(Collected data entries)
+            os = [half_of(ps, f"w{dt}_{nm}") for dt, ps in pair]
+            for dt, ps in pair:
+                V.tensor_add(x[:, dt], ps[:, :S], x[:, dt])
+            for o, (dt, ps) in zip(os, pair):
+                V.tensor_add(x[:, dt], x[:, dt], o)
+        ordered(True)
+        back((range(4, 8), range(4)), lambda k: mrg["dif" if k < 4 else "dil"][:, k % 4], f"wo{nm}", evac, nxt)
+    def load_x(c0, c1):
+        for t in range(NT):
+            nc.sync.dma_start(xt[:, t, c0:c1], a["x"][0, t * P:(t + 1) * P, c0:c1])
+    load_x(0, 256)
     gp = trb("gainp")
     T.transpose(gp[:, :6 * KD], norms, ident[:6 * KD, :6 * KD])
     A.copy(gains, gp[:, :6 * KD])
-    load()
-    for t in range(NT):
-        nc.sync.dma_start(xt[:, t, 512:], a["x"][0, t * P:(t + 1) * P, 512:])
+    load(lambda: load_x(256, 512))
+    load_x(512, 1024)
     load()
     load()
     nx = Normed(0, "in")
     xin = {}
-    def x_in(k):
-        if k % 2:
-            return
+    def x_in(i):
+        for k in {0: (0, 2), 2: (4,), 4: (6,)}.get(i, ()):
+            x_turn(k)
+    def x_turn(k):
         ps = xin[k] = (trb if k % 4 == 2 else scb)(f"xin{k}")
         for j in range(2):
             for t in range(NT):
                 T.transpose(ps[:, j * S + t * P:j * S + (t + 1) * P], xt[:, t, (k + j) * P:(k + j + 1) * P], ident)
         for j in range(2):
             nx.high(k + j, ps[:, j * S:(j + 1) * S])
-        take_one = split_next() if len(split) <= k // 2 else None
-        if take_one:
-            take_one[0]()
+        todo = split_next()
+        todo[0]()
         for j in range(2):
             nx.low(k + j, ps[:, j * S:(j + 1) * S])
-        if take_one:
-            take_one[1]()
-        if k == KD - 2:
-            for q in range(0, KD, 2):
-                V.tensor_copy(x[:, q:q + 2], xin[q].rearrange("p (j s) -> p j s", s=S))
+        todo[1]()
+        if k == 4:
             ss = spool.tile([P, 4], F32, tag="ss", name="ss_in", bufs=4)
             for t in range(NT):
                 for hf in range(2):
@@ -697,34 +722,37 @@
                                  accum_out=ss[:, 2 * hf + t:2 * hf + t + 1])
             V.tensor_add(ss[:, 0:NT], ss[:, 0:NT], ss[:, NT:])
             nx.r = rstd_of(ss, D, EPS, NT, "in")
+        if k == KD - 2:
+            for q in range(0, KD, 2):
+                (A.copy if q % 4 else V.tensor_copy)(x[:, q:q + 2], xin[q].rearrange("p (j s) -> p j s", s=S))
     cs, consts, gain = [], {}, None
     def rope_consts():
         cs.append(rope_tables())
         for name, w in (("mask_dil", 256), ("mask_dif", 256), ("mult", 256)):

▶ Task statement
Take from the entries every line that has the string "transpose".

▶ Answer box
     T.transpose(gp[:, :6 * KD], norms, ident[:6 * KD, :6 * KD])
                 T.transpose(ps[:, j * S + t * P:j * S + (t + 1) * P], xt[:, t, (k + j) * P:(k + j + 1) * P], ident)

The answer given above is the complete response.